> **Your instructions**
Please reproduce the entries below exactly, starting at the first line and ending with the line that holds "v = i.astype(f32)".

> **Supplied records**
+++
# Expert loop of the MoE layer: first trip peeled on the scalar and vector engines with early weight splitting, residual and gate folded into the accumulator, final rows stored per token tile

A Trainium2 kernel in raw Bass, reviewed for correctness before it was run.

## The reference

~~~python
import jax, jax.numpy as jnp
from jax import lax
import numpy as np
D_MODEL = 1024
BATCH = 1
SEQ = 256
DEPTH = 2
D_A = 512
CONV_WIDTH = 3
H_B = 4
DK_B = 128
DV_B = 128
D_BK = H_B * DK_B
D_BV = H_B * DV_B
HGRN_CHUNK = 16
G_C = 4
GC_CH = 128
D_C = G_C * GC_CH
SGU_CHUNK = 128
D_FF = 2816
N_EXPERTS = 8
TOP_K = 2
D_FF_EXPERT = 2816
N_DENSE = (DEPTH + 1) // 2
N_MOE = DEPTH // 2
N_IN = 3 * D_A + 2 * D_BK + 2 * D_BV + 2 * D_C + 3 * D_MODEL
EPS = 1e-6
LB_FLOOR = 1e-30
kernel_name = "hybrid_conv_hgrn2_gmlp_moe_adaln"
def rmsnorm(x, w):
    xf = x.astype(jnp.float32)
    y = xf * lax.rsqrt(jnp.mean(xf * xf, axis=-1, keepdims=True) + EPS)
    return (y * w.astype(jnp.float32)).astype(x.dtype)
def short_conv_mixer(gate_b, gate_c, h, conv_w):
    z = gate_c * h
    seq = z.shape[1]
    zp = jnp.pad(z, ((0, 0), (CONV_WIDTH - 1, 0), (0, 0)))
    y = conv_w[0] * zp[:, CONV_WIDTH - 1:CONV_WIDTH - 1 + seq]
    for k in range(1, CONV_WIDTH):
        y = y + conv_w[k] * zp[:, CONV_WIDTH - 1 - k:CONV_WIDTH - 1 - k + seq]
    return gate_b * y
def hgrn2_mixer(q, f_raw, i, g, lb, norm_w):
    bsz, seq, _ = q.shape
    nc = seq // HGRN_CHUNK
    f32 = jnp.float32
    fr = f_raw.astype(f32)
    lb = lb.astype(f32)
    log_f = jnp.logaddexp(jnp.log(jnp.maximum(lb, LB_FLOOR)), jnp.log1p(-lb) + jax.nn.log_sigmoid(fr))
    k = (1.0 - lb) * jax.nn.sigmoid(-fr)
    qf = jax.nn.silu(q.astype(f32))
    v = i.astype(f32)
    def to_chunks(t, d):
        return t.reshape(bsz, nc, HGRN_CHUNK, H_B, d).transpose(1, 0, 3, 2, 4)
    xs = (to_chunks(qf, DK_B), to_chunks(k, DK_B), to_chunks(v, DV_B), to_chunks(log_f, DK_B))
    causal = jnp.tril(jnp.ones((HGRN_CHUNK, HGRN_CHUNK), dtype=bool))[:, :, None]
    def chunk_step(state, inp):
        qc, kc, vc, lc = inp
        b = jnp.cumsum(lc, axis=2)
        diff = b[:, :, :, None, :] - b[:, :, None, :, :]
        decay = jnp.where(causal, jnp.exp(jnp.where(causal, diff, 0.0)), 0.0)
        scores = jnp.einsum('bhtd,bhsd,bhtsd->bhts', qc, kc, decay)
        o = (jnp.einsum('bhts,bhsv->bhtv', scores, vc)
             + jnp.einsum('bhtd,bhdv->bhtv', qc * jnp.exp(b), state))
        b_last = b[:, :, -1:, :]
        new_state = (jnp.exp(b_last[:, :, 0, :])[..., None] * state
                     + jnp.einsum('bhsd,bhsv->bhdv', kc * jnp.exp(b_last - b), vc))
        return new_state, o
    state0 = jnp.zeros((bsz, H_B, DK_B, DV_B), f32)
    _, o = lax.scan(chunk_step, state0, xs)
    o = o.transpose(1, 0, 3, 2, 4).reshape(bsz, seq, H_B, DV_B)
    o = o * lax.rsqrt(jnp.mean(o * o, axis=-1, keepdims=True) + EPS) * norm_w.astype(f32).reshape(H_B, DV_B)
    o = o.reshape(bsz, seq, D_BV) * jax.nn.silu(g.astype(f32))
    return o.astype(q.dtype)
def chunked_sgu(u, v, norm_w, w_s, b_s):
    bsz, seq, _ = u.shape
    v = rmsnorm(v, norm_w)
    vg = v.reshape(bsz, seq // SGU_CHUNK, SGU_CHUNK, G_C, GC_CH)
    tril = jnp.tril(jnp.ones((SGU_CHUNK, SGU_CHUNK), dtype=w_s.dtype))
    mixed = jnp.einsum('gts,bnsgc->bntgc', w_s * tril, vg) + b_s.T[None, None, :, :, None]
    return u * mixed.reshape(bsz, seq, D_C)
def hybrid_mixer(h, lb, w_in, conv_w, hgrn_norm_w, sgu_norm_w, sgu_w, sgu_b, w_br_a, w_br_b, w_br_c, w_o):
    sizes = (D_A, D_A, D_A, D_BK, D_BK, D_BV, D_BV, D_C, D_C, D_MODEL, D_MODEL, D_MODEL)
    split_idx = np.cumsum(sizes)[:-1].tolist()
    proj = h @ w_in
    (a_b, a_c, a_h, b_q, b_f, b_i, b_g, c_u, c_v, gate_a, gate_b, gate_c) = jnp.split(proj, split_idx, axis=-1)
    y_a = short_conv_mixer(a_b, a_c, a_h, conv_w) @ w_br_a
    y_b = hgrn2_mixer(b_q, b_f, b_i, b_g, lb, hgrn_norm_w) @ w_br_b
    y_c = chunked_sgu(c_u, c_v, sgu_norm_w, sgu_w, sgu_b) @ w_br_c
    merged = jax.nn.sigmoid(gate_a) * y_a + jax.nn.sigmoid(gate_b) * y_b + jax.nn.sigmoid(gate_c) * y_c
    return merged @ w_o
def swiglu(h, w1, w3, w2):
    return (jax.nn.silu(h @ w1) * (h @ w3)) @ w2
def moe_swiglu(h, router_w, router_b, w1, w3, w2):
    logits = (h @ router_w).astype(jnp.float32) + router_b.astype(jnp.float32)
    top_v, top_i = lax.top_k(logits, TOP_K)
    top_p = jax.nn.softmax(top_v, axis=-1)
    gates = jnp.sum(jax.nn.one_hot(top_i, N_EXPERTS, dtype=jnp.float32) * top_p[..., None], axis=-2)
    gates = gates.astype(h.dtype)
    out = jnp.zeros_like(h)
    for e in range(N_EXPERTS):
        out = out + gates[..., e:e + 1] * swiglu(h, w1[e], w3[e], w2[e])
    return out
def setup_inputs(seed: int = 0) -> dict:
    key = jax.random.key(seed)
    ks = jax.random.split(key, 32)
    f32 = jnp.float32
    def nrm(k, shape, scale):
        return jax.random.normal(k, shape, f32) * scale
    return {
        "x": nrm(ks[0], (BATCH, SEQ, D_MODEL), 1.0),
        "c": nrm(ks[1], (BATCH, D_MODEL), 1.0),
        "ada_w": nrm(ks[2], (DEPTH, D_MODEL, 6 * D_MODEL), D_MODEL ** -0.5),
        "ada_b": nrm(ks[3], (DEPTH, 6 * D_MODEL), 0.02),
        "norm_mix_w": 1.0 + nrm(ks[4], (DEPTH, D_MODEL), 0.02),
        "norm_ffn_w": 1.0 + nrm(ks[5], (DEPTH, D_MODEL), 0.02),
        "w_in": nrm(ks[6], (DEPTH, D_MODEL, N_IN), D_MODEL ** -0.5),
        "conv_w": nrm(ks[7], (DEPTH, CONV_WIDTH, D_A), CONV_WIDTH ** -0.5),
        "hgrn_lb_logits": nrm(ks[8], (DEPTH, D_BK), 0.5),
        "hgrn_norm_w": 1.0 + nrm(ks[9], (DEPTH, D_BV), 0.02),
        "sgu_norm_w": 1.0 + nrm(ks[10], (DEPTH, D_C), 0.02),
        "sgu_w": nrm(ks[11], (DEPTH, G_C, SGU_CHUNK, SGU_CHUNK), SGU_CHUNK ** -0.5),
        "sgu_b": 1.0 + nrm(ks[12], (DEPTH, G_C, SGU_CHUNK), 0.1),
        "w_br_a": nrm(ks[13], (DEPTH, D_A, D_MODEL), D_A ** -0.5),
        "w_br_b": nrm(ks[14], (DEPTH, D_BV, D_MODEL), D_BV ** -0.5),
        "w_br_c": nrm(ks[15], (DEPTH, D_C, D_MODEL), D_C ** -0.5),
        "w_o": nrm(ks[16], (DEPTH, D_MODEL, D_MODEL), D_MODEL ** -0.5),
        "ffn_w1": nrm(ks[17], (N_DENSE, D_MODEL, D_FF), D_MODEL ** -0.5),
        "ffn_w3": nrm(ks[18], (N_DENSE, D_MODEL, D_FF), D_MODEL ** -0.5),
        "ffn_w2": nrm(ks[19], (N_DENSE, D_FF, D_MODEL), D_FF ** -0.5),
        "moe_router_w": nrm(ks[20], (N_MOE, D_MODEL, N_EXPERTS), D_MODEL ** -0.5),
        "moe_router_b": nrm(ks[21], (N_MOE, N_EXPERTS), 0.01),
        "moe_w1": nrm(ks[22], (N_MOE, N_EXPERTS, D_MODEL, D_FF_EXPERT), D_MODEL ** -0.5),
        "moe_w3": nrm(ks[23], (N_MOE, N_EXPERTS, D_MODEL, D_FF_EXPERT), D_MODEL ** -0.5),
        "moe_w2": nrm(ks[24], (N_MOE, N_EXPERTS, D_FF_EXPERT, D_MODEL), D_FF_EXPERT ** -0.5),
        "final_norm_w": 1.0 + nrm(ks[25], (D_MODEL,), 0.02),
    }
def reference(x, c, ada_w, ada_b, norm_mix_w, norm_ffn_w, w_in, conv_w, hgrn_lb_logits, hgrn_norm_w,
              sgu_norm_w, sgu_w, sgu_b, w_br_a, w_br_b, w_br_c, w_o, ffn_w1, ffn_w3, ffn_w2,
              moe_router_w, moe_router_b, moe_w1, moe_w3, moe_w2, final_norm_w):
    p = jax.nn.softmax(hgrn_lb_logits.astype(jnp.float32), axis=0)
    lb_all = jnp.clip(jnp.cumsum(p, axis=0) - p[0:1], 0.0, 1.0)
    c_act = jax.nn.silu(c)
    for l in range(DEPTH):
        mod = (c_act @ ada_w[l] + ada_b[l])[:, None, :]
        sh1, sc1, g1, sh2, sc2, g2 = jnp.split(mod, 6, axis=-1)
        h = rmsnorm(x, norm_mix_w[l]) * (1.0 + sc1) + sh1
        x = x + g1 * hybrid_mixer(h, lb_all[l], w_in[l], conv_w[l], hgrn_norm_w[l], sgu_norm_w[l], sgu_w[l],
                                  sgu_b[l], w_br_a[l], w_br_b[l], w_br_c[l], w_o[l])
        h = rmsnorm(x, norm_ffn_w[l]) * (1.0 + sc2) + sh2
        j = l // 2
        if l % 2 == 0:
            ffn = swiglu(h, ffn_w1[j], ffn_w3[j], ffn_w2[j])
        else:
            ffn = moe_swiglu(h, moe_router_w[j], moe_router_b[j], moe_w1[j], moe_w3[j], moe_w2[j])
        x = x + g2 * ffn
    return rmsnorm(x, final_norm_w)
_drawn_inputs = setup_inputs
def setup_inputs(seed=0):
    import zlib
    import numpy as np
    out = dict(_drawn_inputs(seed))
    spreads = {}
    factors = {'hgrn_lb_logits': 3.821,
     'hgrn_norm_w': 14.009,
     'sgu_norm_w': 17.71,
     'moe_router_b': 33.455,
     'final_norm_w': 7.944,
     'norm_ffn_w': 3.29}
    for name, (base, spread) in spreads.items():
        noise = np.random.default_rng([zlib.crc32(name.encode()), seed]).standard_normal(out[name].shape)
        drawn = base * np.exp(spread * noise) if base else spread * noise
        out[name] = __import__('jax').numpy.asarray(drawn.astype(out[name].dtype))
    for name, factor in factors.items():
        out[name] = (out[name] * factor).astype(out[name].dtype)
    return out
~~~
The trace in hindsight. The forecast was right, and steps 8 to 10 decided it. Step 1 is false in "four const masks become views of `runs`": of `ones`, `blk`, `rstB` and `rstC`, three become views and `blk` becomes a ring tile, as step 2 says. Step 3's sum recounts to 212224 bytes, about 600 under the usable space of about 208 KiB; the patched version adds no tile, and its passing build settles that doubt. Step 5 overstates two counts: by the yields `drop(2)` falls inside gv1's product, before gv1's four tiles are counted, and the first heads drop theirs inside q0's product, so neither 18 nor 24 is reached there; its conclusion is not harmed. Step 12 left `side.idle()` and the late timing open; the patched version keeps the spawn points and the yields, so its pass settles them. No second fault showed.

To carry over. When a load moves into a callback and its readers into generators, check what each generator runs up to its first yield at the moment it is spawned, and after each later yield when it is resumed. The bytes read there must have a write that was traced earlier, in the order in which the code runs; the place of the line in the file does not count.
+++
> **Task output**
# Expert loop of the MoE layer: first trip peeled on the scalar and vector engines with early weight splitting, residual and gate folded into the accumulator, final rows stored per token tile

A Trainium2 kernel in raw Bass, reviewed for correctness before it was run.

## The reference

~~~python
import jax, jax.numpy as jnp
from jax import lax
import numpy as np
D_MODEL = 1024
BATCH = 1
SEQ = 256
DEPTH = 2
D_A = 512
CONV_WIDTH = 3
H_B = 4
DK_B = 128
DV_B = 128
D_BK = H_B * DK_B
D_BV = H_B * DV_B
HGRN_CHUNK = 16
G_C = 4
GC_CH = 128
D_C = G_C * GC_CH
SGU_CHUNK = 128
D_FF = 2816
N_EXPERTS = 8
TOP_K = 2
D_FF_EXPERT = 2816
N_DENSE = (DEPTH + 1) // 2
N_MOE = DEPTH // 2
N_IN = 3 * D_A + 2 * D_BK + 2 * D_BV + 2 * D_C + 3 * D_MODEL
EPS = 1e-6
LB_FLOOR = 1e-30
kernel_name = "hybrid_conv_hgrn2_gmlp_moe_adaln"
def rmsnorm(x, w):
    xf = x.astype(jnp.float32)
    y = xf * lax.rsqrt(jnp.mean(xf * xf, axis=-1, keepdims=True) + EPS)
    return (y * w.astype(jnp.float32)).astype(x.dtype)
def short_conv_mixer(gate_b, gate_c, h, conv_w):
    z = gate_c * h
    seq = z.shape[1]
    zp = jnp.pad(z, ((0, 0), (CONV_WIDTH - 1, 0), (0, 0)))
    y = conv_w[0] * zp[:, CONV_WIDTH - 1:CONV_WIDTH - 1 + seq]
    for k in range(1, CONV_WIDTH):
        y = y + conv_w[k] * zp[:, CONV_WIDTH - 1 - k:CONV_WIDTH - 1 - k + seq]
    return gate_b * y
def hgrn2_mixer(q, f_raw, i, g, lb, norm_w):
    bsz, seq, _ = q.shape
    nc = seq // HGRN_CHUNK
    f32 = jnp.float32
    fr = f_raw.astype(f32)
    lb = lb.astype(f32)
    log_f = jnp.logaddexp(jnp.log(jnp.maximum(lb, LB_FLOOR)), jnp.log1p(-lb) + jax.nn.log_sigmoid(fr))
    k = (1.0 - lb) * jax.nn.sigmoid(-fr)
    qf = jax.nn.silu(q.astype(f32))
    v = i.astype(f32)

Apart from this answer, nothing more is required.